====== Dataset records

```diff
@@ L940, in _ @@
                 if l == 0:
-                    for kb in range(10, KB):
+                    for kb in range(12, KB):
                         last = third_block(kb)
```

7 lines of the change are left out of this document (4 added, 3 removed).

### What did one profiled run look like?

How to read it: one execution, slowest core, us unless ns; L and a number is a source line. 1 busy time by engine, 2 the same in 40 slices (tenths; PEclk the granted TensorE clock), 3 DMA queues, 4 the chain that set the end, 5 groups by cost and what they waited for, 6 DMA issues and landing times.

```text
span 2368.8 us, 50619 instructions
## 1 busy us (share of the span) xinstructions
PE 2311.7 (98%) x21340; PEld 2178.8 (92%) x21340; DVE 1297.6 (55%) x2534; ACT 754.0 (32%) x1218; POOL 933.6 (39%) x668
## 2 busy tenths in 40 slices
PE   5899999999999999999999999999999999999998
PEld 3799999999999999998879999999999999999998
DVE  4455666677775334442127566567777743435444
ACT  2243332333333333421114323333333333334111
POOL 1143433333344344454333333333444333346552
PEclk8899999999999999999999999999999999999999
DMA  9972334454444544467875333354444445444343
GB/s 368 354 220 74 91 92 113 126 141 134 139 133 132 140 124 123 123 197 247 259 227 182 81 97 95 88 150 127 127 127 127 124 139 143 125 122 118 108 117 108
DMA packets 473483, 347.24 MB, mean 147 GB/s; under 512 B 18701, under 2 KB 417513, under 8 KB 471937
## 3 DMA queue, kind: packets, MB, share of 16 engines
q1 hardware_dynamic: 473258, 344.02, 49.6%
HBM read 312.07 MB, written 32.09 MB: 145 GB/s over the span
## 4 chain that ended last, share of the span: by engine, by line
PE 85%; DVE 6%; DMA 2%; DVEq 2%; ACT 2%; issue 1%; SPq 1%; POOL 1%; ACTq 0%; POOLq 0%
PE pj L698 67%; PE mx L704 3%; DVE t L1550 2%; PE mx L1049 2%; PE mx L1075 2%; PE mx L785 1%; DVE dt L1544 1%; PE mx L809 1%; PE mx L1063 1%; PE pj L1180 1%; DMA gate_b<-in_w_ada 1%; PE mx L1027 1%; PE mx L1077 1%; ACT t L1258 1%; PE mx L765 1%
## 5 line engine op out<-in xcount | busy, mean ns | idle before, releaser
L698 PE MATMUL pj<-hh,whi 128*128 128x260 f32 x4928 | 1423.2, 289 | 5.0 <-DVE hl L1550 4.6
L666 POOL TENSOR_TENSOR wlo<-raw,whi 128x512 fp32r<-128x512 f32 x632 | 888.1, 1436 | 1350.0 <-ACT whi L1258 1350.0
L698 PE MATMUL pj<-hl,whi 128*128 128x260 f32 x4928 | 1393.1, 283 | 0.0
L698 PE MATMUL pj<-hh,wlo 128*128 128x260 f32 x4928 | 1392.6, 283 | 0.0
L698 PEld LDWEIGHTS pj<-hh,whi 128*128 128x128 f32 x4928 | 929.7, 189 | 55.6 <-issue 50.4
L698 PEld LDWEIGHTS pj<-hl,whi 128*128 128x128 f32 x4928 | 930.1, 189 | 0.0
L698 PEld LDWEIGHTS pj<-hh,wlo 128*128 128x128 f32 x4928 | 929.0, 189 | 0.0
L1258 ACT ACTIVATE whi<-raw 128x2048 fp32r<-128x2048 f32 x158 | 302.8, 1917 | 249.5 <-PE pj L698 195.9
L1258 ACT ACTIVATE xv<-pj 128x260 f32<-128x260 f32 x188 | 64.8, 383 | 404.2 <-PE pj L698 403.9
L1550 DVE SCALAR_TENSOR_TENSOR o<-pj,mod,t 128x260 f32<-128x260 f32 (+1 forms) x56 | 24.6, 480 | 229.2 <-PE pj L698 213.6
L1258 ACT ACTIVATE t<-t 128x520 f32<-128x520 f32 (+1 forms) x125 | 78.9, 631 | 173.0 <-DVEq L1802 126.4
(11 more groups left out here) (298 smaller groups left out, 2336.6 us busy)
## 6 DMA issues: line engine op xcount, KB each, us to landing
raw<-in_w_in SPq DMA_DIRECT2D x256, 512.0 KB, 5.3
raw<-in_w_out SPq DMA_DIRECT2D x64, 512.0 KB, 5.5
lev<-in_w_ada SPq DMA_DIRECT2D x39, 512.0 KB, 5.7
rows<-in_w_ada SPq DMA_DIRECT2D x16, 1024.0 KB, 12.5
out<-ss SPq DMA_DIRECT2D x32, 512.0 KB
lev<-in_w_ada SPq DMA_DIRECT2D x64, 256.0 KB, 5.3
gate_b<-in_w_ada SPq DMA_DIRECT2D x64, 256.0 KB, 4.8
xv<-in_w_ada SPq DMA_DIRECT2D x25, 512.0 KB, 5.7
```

============

• About this exercise:
Repeat the lines above exactly.

• Reply to the exercise:
```diff
@@ L940, in _ @@
                 if l == 0:
-                    for kb in range(10, KB):
+                    for kb in range(12, KB):
                         last = third_block(kb)
```

7 lines of the change are left out of this document (4 added, 3 removed).

### What did one profiled run look like?

How to read it: one execution, slowest core, us unless ns; L and a number is a source line. 1 busy time by engine, 2 the same in 40 slices (tenths; PEclk the granted TensorE clock), 3 DMA queues, 4 the chain that set the end, 5 groups by cost and what they waited for, 6 DMA issues and landing times.

```text
span 2368.8 us, 50619 instructions
## 1 busy us (share of the span) xinstructions
PE 2311.7 (98%) x21340; PEld 2178.8 (92%) x21340; DVE 1297.6 (55%) x2534; ACT 754.0 (32%) x1218; POOL 933.6 (39%) x668
## 2 busy tenths in 40 slices
PE   5899999999999999999999999999999999999998
PEld 3799999999999999998879999999999999999998
DVE  4455666677775334442127566567777743435444
ACT  2243332333333333421114323333333333334111
POOL 1143433333344344454333333333444333346552
PEclk8899999999999999999999999999999999999999
DMA  9972334454444544467875333354444445444343
GB/s 368 354 220 74 91 92 113 126 141 134 139 133 132 140 124 123 123 197 247 259 227 182 81 97 95 88 150 127 127 127 127 124 139 143 125 122 118 108 117 108
DMA packets 473483, 347.24 MB, mean 147 GB/s; under 512 B 18701, under 2 KB 417513, under 8 KB 471937
## 3 DMA queue, kind: packets, MB, share of 16 engines
q1 hardware_dynamic: 473258, 344.02, 49.6%
HBM read 312.07 MB, written 32.09 MB: 145 GB/s over the span
## 4 chain that ended last, share of the span: by engine, by line
PE 85%; DVE 6%; DMA 2%; DVEq 2%; ACT 2%; issue 1%; SPq 1%; POOL 1%; ACTq 0%; POOLq 0%
PE pj L698 67%; PE mx L704 3%; DVE t L1550 2%; PE mx L1049 2%; PE mx L1075 2%; PE mx L785 1%; DVE dt L1544 1%; PE mx L809 1%; PE mx L1063 1%; PE pj L1180 1%; DMA gate_b<-in_w_ada 1%; PE mx L1027 1%; PE mx L1077 1%; ACT t L1258 1%; PE mx L765 1%
## 5 line engine op out<-in xcount | busy, mean ns | idle before, releaser
L698 PE MATMUL pj<-hh,whi 128*128 128x260 f32 x4928 | 1423.2, 289 | 5.0 <-DVE hl L1550 4.6
L666 POOL TENSOR_TENSOR wlo<-raw,whi 128x512 fp32r<-128x512 f32 x632 | 888.1, 1436 | 1350.0 <-ACT whi L1258 1350.0
L698 PE MATMUL pj<-hl,whi 128*128 128x260 f32 x4928 | 1393.1, 283 | 0.0
L698 PE MATMUL pj<-hh,wlo 128*128 128x260 f32 x4928 | 1392.6, 283 | 0.0
L698 PEld LDWEIGHTS pj<-hh,whi 128*128 128x128 f32 x4928 | 929.7, 189 | 55.6 <-issue 50.4
L698 PEld LDWEIGHTS pj<-hl,whi 128*128 128x128 f32 x4928 | 930.1, 189 | 0.0
L698 PEld LDWEIGHTS pj<-hh,wlo 128*128 128x128 f32 x4928 | 929.0, 189 | 0.0
L1258 ACT ACTIVATE whi<-raw 128x2048 fp32r<-128x2048 f32 x158 | 302.8, 1917 | 249.5 <-PE pj L698 195.9
L1258 ACT ACTIVATE xv<-pj 128x260 f32<-128x260 f32 x188 | 64.8, 383 | 404.2 <-PE pj L698 403.9
L1550 DVE SCALAR_TENSOR_TENSOR o<-pj,mod,t 128x260 f32<-128x260 f32 (+1 forms) x56 | 24.6, 480 | 229.2 <-PE pj L698 213.6
L1258 ACT ACTIVATE t<-t 128x520 f32<-128x520 f32 (+1 forms) x125 | 78.9, 631 | 173.0 <-DVEq L1802 126.4
(11 more groups left out here) (298 smaller groups left out, 2336.6 us busy)
## 6 DMA issues: line engine op xcount, KB each, us to landing
raw<-in_w_in SPq DMA_DIRECT2D x256, 512.0 KB, 5.3
raw<-in_w_out SPq DMA_DIRECT2D x64, 512.0 KB, 5.5
lev<-in_w_ada SPq DMA_DIRECT2D x39, 512.0 KB, 5.7
rows<-in_w_ada SPq DMA_DIRECT2D x16, 1024.0 KB, 12.5
out<-ss SPq DMA_DIRECT2D x32, 512.0 KB
lev<-in_w_ada SPq DMA_DIRECT2D x64, 256.0 KB, 5.3
gate_b<-in_w_ada SPq DMA_DIRECT2D x64, 256.0 KB, 4.8
xv<-in_w_ada SPq DMA_DIRECT2D x25, 512.0 KB, 5.7
```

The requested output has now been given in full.